__Assigned task__: Would you write out all of the entries below, exactly as they stand?
------------------------------
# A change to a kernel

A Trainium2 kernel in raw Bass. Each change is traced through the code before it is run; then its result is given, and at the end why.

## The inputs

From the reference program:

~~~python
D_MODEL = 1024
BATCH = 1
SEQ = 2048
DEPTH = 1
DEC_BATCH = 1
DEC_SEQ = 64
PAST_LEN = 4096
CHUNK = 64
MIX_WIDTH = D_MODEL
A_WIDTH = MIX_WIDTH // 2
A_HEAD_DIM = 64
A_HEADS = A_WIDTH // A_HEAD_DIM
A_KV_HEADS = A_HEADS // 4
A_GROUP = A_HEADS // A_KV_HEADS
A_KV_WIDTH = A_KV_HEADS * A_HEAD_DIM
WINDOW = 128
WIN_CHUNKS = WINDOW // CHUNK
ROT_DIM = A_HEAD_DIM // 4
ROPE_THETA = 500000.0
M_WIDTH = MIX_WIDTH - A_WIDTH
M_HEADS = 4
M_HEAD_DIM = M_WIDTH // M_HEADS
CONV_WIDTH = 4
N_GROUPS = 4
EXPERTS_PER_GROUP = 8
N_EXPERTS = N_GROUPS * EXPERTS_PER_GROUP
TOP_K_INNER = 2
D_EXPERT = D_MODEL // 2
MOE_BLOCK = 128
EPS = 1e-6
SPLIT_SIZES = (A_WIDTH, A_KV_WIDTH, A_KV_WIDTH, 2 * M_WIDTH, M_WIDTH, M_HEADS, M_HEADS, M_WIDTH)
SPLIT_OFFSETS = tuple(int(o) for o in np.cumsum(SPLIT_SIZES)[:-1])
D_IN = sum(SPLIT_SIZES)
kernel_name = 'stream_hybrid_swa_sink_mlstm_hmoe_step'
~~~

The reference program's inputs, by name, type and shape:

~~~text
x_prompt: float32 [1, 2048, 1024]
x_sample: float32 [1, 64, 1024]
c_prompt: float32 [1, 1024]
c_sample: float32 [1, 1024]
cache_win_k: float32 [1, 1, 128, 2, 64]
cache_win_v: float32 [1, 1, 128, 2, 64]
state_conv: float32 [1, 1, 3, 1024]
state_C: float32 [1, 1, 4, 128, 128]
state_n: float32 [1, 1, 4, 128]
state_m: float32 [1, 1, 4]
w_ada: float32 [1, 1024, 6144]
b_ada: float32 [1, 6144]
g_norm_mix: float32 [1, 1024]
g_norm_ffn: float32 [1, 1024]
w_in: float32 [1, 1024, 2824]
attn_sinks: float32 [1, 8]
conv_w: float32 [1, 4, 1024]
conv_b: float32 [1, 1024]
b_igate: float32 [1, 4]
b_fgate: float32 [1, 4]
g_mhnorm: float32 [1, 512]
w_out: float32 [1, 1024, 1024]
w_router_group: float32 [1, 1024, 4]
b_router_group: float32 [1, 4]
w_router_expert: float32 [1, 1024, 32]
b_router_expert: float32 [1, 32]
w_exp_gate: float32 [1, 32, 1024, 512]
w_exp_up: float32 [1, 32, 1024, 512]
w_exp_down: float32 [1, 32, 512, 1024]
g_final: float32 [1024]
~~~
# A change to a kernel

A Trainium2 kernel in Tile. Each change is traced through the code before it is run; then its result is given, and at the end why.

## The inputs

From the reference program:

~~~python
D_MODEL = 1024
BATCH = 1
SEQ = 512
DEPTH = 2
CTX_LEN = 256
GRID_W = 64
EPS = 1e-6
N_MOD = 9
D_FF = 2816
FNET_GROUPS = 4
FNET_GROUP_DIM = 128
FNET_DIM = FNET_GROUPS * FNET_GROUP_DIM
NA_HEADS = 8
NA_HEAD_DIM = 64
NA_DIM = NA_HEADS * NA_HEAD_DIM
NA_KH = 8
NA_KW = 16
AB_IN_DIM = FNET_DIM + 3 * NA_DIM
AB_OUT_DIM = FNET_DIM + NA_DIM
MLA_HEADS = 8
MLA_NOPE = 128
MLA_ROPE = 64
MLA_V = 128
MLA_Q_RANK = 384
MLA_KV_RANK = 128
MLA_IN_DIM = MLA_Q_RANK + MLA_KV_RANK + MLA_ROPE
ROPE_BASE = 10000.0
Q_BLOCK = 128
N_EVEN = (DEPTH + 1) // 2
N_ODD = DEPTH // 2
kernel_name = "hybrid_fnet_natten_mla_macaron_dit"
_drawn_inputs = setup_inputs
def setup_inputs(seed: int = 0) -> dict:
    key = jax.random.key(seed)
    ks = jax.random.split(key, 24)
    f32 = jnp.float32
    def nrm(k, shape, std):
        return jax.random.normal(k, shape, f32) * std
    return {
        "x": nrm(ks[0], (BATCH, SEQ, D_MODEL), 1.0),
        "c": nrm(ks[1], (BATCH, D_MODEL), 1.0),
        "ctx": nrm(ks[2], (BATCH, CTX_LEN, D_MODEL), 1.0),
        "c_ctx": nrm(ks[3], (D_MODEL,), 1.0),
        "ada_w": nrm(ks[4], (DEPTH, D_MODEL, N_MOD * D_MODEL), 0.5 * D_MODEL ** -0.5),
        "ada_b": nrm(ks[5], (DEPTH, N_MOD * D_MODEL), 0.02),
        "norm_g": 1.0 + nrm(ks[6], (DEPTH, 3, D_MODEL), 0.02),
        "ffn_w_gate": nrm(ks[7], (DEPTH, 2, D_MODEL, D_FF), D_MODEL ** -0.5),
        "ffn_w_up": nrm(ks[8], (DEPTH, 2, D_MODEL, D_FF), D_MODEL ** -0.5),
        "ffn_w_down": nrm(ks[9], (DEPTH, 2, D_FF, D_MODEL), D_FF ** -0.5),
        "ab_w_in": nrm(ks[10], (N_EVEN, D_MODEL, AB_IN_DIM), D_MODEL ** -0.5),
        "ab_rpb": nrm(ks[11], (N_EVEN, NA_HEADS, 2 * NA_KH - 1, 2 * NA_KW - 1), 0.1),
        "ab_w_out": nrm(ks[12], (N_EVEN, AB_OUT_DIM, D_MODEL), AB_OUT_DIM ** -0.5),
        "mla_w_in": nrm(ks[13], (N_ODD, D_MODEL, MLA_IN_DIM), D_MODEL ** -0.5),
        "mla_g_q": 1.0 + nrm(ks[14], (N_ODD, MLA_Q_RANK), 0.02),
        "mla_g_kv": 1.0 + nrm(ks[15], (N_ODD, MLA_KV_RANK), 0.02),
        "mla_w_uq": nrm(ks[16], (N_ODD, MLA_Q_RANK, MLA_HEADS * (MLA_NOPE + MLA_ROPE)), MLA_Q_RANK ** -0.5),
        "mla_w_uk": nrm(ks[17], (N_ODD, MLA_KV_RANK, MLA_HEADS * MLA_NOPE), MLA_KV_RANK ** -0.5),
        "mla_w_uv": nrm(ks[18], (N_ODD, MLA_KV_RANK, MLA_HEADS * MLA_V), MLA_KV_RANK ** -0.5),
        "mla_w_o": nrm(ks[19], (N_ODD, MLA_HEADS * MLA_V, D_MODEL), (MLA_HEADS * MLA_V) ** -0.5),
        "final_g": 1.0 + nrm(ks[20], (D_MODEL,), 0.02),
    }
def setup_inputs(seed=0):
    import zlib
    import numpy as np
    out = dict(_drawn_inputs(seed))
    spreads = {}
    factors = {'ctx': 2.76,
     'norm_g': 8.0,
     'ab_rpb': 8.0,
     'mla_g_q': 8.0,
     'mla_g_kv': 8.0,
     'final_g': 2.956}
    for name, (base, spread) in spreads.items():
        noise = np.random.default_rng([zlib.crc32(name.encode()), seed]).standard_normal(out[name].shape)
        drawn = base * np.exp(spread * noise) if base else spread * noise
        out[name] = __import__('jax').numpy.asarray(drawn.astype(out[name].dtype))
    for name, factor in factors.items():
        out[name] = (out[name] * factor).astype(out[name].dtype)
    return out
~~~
------------------------------
__The completed task__:
# A change to a kernel

A Trainium2 kernel in raw Bass. Each change is traced through the code before it is run; then its result is given, and at the end why.

## The inputs

From the reference program:

~~~python
D_MODEL = 1024
BATCH = 1
SEQ = 2048
DEPTH = 1
DEC_BATCH = 1
DEC_SEQ = 64
PAST_LEN = 4096
CHUNK = 64
MIX_WIDTH = D_MODEL
A_WIDTH = MIX_WIDTH // 2
A_HEAD_DIM = 64
A_HEADS = A_WIDTH // A_HEAD_DIM
A_KV_HEADS = A_HEADS // 4
A_GROUP = A_HEADS // A_KV_HEADS
A_KV_WIDTH = A_KV_HEADS * A_HEAD_DIM
WINDOW = 128
WIN_CHUNKS = WINDOW // CHUNK
ROT_DIM = A_HEAD_DIM // 4
ROPE_THETA = 500000.0
M_WIDTH = MIX_WIDTH - A_WIDTH
M_HEADS = 4
M_HEAD_DIM = M_WIDTH // M_HEADS
CONV_WIDTH = 4
N_GROUPS = 4
EXPERTS_PER_GROUP = 8
N_EXPERTS = N_GROUPS * EXPERTS_PER_GROUP
TOP_K_INNER = 2
D_EXPERT = D_MODEL // 2
MOE_BLOCK = 128
EPS = 1e-6
SPLIT_SIZES = (A_WIDTH, A_KV_WIDTH, A_KV_WIDTH, 2 * M_WIDTH, M_WIDTH, M_HEADS, M_HEADS, M_WIDTH)
SPLIT_OFFSETS = tuple(int(o) for o in np.cumsum(SPLIT_SIZES)[:-1])
D_IN = sum(SPLIT_SIZES)
kernel_name = 'stream_hybrid_swa_sink_mlstm_hmoe_step'
~~~

The reference program's inputs, by name, type and shape:

~~~text
x_prompt: float32 [1, 2048, 1024]
x_sample: float32 [1, 64, 1024]
c_prompt: float32 [1, 1024]
c_sample: float32 [1, 1024]
cache_win_k: float32 [1, 1, 128, 2, 64]
cache_win_v: float32 [1, 1, 128, 2, 64]
state_conv: float32 [1, 1, 3, 1024]
state_C: float32 [1, 1, 4, 128, 128]
state_n: float32 [1, 1, 4, 128]
state_m: float32 [1, 1, 4]
w_ada: float32 [1, 1024, 6144]
b_ada: float32 [1, 6144]
g_norm_mix: float32 [1, 1024]
g_norm_ffn: float32 [1, 1024]
w_in: float32 [1, 1024, 2824]
attn_sinks: float32 [1, 8]
conv_w: float32 [1, 4, 1024]
conv_b: float32 [1, 1024]
b_igate: float32 [1, 4]
b_fgate: float32 [1, 4]
g_mhnorm: float32 [1, 512]
w_out: float32 [1, 1024, 1024]
w_router_group: float32 [1, 1024, 4]
b_router_group: float32 [1, 4]
w_router_expert: float32 [1, 1024, 32]
b_router_expert: float32 [1, 32]
w_exp_gate: float32 [1, 32, 1024, 512]
w_exp_up: float32 [1, 32, 1024, 512]
w_exp_down: float32 [1, 32, 512, 1024]
g_final: float32 [1024]
~~~
# A change to a kernel

A Trainium2 kernel in Tile. Each change is traced through the code before it is run; then its result is given, and at the end why.

## The inputs

From the reference program:

~~~python
D_MODEL = 1024
BATCH = 1
SEQ = 512
DEPTH = 2
CTX_LEN = 256
GRID_W = 64
EPS = 1e-6
N_MOD = 9
D_FF = 2816
FNET_GROUPS = 4
FNET_GROUP_DIM = 128
FNET_DIM = FNET_GROUPS * FNET_GROUP_DIM
NA_HEADS = 8
NA_HEAD_DIM = 64
NA_DIM = NA_HEADS * NA_HEAD_DIM
NA_KH = 8
NA_KW = 16
AB_IN_DIM = FNET_DIM + 3 * NA_DIM
AB_OUT_DIM = FNET_DIM + NA_DIM
MLA_HEADS = 8
MLA_NOPE = 128
MLA_ROPE = 64
MLA_V = 128
MLA_Q_RANK = 384
MLA_KV_RANK = 128
MLA_IN_DIM = MLA_Q_RANK + MLA_KV_RANK + MLA_ROPE
ROPE_BASE = 10000.0
Q_BLOCK = 128
N_EVEN = (DEPTH + 1) // 2
N_ODD = DEPTH // 2
kernel_name = "hybrid_fnet_natten_mla_macaron_dit"
_drawn_inputs = setup_inputs
def setup_inputs(seed: int = 0) -> dict:
    key = jax.random.key(seed)
    ks = jax.random.split(key, 24)
    f32 = jnp.float32
    def nrm(k, shape, std):
        return jax.random.normal(k, shape, f32) * std
    return {
        "x": nrm(ks[0], (BATCH, SEQ, D_MODEL), 1.0),
        "c": nrm(ks[1], (BATCH, D_MODEL), 1.0),
        "ctx": nrm(ks[2], (BATCH, CTX_LEN, D_MODEL), 1.0),
        "c_ctx": nrm(ks[3], (D_MODEL,), 1.0),
        "ada_w": nrm(ks[4], (DEPTH, D_MODEL, N_MOD * D_MODEL), 0.5 * D_MODEL ** -0.5),
        "ada_b": nrm(ks[5], (DEPTH, N_MOD * D_MODEL), 0.02),
        "norm_g": 1.0 + nrm(ks[6], (DEPTH, 3, D_MODEL), 0.02),
        "ffn_w_gate": nrm(ks[7], (DEPTH, 2, D_MODEL, D_FF), D_MODEL ** -0.5),
        "ffn_w_up": nrm(ks[8], (DEPTH, 2, D_MODEL, D_FF), D_MODEL ** -0.5),
        "ffn_w_down": nrm(ks[9], (DEPTH, 2, D_FF, D_MODEL), D_FF ** -0.5),
        "ab_w_in": nrm(ks[10], (N_EVEN, D_MODEL, AB_IN_DIM), D_MODEL ** -0.5),
        "ab_rpb": nrm(ks[11], (N_EVEN, NA_HEADS, 2 * NA_KH - 1, 2 * NA_KW - 1), 0.1),
        "ab_w_out": nrm(ks[12], (N_EVEN, AB_OUT_DIM, D_MODEL), AB_OUT_DIM ** -0.5),
        "mla_w_in": nrm(ks[13], (N_ODD, D_MODEL, MLA_IN_DIM), D_MODEL ** -0.5),
        "mla_g_q": 1.0 + nrm(ks[14], (N_ODD, MLA_Q_RANK), 0.02),
        "mla_g_kv": 1.0 + nrm(ks[15], (N_ODD, MLA_KV_RANK), 0.02),
        "mla_w_uq": nrm(ks[16], (N_ODD, MLA_Q_RANK, MLA_HEADS * (MLA_NOPE + MLA_ROPE)), MLA_Q_RANK ** -0.5),
        "mla_w_uk": nrm(ks[17], (N_ODD, MLA_KV_RANK, MLA_HEADS * MLA_NOPE), MLA_KV_RANK ** -0.5),
        "mla_w_uv": nrm(ks[18], (N_ODD, MLA_KV_RANK, MLA_HEADS * MLA_V), MLA_KV_RANK ** -0.5),
        "mla_w_o": nrm(ks[19], (N_ODD, MLA_HEADS * MLA_V, D_MODEL), (MLA_HEADS * MLA_V) ** -0.5),
        "final_g": 1.0 + nrm(ks[20], (D_MODEL,), 0.02),
    }
def setup_inputs(seed=0):
    import zlib
    import numpy as np
    out = dict(_drawn_inputs(seed))
    spreads = {}
    factors = {'ctx': 2.76,
     'norm_g': 8.0,
     'ab_rpb': 8.0,
     'mla_g_q': 8.0,
     'mla_g_kv': 8.0,
     'final_g': 2.956}
    for name, (base, spread) in spreads.items():
        noise = np.random.default_rng([zlib.crc32(name.encode()), seed]).standard_normal(out[name].shape)
        drawn = base * np.exp(spread * noise) if base else spread * noise
        out[name] = __import__('jax').numpy.asarray(drawn.astype(out[name].dtype))
    for name, factor in factors.items():
        out[name] = (out[name] * factor).astype(out[name].dtype)
    return out
~~~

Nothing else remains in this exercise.